What is being asked =
In the entries that follow, the line with "ffn_w_down: float32 [1, 5632, 2048]" opens the range and the line with "diff_lambda: float32 [0, 4, 64]" closes it; repeat that range exactly, both lines included.

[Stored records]
"""

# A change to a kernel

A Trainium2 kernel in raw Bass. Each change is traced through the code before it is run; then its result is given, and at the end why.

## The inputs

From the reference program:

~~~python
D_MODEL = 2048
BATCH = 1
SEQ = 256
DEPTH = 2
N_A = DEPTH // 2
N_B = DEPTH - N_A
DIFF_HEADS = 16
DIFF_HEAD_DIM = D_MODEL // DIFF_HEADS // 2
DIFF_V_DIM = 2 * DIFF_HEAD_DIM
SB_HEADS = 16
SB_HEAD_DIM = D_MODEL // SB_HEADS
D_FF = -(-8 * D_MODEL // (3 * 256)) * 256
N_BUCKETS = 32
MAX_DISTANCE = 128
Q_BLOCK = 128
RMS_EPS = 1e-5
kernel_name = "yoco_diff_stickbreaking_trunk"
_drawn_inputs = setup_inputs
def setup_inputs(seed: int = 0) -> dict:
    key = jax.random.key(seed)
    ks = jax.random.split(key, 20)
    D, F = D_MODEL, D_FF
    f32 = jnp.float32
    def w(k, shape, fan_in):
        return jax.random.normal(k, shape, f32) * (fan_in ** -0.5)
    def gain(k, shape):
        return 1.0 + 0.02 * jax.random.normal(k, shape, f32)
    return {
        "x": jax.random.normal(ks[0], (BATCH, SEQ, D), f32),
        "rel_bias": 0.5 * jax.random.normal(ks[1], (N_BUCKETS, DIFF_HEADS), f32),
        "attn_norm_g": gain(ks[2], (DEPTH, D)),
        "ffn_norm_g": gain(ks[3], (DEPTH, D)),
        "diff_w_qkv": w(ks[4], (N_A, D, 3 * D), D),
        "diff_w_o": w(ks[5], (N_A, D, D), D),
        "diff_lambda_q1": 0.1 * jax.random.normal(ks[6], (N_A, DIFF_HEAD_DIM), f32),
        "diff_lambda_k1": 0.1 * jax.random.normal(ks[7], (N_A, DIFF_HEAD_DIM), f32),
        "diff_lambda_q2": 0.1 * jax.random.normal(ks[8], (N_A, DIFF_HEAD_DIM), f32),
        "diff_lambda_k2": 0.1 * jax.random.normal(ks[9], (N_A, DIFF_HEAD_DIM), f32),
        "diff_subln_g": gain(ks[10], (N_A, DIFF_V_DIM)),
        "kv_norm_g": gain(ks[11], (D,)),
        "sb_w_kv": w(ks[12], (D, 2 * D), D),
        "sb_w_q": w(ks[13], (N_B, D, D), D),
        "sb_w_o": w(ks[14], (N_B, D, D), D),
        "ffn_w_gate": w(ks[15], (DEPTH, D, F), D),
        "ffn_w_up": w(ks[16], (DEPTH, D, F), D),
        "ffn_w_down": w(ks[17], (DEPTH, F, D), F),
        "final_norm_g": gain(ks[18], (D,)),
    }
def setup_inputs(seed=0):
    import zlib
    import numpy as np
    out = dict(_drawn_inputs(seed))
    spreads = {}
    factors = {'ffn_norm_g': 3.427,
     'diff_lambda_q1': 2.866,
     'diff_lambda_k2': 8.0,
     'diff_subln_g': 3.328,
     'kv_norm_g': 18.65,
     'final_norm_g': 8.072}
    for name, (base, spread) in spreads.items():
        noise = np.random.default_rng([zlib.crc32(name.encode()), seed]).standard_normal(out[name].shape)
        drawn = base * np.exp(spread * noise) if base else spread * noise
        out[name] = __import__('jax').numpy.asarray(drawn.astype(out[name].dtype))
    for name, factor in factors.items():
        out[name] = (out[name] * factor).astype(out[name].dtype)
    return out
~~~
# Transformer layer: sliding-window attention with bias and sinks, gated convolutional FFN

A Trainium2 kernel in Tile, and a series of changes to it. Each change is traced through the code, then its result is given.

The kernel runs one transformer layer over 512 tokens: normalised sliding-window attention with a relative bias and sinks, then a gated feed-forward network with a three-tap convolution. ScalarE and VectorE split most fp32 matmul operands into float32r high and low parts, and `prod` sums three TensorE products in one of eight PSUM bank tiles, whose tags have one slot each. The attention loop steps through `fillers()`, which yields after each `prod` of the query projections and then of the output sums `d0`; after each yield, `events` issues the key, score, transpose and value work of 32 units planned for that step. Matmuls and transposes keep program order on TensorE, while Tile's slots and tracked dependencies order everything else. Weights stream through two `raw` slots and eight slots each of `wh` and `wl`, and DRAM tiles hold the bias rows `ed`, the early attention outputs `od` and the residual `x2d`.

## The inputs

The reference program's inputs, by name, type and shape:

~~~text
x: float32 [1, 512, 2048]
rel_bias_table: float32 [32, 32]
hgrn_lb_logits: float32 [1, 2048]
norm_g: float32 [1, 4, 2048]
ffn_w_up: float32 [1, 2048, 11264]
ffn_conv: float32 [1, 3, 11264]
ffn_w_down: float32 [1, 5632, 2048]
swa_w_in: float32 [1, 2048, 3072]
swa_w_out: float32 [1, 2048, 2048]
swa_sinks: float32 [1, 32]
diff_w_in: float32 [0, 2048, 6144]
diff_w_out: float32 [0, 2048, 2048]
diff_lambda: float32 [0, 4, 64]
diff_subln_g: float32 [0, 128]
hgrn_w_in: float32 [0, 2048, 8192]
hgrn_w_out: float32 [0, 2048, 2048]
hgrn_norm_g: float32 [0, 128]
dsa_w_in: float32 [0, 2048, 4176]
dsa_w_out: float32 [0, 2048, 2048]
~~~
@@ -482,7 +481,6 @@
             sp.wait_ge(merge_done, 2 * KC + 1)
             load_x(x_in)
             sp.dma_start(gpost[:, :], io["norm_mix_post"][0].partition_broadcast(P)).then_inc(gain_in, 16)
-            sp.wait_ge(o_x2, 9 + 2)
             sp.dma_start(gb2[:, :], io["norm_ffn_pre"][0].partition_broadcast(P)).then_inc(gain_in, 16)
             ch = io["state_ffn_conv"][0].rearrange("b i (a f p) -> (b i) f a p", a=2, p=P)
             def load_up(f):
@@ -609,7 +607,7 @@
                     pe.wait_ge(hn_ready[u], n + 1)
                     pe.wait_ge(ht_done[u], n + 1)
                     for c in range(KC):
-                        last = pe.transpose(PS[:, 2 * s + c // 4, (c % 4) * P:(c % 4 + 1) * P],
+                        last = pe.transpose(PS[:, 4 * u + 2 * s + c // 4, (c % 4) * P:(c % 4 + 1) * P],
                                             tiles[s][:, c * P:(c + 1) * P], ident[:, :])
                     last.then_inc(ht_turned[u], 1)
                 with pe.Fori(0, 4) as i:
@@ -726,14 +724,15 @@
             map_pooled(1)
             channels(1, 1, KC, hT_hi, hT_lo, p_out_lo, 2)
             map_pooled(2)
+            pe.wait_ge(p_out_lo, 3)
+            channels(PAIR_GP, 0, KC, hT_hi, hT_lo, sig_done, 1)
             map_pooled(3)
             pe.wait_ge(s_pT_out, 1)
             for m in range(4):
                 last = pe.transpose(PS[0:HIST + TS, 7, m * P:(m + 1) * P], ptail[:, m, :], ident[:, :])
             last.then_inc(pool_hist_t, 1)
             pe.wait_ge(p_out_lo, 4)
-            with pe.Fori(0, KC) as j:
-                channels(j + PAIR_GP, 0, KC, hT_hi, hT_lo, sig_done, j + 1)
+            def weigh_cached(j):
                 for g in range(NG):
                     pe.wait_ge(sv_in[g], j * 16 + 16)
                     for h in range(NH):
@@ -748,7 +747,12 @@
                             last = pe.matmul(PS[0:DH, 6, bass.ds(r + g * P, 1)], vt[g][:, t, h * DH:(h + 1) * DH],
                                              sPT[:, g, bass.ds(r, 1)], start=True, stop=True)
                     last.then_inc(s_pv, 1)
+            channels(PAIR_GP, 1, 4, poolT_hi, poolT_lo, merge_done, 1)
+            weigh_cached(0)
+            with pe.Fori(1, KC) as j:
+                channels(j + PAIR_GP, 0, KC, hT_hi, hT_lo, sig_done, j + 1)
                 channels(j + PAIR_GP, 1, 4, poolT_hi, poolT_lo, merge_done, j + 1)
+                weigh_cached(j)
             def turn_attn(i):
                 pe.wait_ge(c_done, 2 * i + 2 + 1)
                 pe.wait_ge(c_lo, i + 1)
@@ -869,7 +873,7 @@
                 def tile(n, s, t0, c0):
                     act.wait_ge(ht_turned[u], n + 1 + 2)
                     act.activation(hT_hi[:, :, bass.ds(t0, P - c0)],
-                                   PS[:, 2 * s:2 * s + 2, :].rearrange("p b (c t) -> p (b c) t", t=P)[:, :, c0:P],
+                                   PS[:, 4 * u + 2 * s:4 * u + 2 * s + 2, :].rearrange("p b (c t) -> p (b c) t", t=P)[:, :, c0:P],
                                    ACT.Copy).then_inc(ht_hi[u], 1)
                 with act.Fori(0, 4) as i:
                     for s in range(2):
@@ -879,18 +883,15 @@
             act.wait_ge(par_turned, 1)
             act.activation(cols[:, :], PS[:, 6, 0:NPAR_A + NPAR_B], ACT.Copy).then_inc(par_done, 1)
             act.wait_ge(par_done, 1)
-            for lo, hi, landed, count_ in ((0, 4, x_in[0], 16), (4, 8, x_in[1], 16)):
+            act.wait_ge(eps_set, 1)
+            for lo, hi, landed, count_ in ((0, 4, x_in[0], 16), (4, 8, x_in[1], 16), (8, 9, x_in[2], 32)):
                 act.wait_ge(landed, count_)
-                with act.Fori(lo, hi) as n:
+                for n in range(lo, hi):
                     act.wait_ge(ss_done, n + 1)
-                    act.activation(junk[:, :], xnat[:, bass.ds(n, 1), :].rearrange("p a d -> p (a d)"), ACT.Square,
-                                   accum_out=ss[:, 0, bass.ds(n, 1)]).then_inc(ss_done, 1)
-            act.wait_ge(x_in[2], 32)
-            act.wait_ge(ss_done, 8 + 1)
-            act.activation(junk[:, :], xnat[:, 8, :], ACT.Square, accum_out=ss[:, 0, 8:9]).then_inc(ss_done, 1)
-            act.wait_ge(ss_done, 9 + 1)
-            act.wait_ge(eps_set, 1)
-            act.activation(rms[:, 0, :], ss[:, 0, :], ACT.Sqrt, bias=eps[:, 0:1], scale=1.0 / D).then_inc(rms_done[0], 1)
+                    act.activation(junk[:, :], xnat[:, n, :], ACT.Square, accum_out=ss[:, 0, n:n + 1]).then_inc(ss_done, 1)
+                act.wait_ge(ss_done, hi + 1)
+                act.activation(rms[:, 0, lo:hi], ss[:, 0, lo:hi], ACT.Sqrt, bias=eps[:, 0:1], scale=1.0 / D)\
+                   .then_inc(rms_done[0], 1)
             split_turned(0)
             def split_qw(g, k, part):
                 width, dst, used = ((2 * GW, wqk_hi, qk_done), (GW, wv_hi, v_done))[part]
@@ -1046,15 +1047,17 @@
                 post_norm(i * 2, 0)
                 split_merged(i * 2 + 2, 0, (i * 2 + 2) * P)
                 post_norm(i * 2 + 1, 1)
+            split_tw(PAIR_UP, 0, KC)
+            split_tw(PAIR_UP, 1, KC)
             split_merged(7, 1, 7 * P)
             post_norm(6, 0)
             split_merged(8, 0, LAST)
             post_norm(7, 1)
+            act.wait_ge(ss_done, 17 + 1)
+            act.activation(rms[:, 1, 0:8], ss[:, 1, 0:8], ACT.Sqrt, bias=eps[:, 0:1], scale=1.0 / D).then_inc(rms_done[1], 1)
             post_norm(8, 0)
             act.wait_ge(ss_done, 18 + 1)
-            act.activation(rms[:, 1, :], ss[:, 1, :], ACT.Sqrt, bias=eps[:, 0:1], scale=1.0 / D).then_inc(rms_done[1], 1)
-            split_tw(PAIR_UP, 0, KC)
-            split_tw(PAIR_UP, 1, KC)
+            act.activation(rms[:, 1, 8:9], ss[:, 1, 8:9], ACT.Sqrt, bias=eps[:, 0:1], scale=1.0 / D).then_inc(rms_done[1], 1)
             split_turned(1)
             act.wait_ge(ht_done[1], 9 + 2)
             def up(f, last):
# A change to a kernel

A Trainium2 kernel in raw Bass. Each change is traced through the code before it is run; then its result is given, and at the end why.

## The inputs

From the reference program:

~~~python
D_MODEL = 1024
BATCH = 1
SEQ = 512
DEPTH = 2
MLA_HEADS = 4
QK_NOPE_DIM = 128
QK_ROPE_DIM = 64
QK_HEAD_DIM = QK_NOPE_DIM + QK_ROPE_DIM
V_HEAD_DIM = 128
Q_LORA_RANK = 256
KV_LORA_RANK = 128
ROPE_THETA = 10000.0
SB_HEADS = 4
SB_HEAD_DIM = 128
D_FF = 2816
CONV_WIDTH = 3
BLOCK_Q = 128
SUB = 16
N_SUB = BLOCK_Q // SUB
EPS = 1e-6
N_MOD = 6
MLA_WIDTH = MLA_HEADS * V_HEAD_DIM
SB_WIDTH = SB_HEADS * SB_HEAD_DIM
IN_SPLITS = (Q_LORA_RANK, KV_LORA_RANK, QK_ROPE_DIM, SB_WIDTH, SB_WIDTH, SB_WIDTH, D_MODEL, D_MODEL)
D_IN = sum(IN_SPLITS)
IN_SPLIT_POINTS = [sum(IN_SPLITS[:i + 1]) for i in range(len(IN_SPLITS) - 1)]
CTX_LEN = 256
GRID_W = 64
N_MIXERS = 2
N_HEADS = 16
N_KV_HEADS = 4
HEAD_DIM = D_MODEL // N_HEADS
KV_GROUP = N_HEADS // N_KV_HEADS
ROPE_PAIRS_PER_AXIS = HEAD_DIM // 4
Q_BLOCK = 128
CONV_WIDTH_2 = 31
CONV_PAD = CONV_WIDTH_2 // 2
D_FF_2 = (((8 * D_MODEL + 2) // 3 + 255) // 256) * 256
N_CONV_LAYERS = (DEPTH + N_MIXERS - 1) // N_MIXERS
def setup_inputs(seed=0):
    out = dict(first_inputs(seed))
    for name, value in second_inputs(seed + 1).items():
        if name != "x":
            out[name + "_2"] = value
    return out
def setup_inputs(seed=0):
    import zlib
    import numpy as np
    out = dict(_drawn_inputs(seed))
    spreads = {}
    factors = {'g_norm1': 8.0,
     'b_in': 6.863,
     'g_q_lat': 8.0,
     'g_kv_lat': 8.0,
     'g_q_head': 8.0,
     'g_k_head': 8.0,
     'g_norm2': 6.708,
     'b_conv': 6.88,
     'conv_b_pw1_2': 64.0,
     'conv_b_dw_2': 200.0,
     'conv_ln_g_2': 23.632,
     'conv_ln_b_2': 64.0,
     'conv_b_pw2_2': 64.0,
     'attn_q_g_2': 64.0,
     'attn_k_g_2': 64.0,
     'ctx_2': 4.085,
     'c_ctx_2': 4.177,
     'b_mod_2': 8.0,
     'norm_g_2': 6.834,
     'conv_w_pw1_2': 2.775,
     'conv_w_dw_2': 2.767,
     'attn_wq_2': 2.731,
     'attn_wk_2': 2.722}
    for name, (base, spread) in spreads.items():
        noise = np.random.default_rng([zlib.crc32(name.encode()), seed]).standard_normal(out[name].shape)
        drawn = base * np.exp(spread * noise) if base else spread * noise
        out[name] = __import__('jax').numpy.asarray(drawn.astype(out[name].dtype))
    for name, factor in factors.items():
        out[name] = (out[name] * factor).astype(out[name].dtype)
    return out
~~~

"""

Task solution =
ffn_w_down: float32 [1, 5632, 2048]
swa_w_in: float32 [1, 2048, 3072]
swa_w_out: float32 [1, 2048, 2048]
swa_sinks: float32 [1, 32]
diff_w_in: float32 [0, 2048, 6144]
diff_w_out: float32 [0, 2048, 2048]
diff_lambda: float32 [0, 4, 64]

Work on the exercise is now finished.